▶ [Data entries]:
--- START ---
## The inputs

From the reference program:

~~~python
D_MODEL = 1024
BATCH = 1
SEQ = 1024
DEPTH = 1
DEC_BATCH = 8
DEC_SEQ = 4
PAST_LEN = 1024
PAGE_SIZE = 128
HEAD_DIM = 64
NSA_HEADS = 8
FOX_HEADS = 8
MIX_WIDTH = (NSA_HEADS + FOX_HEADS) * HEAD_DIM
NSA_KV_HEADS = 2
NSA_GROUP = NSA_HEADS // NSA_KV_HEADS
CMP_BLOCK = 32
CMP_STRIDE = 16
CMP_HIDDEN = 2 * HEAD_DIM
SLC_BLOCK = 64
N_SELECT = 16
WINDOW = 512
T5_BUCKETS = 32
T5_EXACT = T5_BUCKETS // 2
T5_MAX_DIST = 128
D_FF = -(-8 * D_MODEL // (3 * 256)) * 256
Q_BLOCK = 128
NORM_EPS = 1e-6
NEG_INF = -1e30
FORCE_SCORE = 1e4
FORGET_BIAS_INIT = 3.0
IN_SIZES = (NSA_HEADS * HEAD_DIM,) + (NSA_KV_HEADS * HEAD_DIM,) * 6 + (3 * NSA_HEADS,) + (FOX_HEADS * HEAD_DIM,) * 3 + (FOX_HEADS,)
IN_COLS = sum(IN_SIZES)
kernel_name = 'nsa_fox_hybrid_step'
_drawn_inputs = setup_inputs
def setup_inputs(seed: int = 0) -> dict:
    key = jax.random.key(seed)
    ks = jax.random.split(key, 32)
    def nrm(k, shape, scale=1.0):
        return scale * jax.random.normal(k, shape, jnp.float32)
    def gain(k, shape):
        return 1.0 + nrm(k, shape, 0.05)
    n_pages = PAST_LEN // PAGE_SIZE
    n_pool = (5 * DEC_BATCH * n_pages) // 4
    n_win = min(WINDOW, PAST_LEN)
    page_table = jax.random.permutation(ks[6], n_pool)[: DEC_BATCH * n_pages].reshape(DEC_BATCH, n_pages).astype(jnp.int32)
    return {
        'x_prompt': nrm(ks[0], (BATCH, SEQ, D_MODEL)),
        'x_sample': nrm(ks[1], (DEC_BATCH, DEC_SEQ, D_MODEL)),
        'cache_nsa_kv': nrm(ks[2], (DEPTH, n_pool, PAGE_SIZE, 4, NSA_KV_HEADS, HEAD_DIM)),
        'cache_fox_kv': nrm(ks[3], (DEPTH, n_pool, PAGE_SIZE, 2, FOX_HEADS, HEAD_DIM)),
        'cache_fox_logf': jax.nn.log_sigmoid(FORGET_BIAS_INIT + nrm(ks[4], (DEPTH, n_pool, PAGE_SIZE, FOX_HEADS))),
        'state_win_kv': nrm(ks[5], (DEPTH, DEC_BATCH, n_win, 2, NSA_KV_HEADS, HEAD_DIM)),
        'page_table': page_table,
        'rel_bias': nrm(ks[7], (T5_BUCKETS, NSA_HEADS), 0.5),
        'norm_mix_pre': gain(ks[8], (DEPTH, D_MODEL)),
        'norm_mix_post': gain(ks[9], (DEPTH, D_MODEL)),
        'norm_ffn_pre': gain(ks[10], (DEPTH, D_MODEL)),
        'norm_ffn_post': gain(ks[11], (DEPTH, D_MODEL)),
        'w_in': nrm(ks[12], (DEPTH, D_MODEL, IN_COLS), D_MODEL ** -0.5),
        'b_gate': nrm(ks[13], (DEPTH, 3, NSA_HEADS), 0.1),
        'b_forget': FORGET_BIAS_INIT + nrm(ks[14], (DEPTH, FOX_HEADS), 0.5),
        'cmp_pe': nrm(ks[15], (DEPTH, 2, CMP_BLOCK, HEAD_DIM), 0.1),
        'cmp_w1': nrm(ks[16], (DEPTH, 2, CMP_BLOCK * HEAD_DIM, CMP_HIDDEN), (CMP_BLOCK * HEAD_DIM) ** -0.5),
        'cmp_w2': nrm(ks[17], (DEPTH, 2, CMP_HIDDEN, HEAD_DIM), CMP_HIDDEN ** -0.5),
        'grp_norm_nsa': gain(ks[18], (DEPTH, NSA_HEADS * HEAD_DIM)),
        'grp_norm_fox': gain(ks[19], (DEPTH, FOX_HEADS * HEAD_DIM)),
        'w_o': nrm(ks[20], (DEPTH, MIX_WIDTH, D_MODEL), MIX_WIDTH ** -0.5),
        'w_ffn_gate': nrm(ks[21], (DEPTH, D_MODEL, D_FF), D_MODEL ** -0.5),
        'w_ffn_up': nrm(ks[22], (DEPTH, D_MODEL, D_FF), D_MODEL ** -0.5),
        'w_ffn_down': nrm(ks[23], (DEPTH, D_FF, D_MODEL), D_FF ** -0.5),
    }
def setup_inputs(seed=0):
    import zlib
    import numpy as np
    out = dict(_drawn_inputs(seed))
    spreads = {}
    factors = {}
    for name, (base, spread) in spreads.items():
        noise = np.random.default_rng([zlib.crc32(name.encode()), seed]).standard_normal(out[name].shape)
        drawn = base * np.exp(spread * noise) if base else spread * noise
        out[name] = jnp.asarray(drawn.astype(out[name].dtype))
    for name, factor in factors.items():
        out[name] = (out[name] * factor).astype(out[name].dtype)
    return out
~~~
--- END ---
▶ [INSTRUCTIONS FOR THE TASK]: Collect the lines of the records that include the string "dtype".

▶ [EXERCISE OUTPUT]:
        out[name] = jnp.asarray(drawn.astype(out[name].dtype))
        out[name] = (out[name] * factor).astype(out[name].dtype)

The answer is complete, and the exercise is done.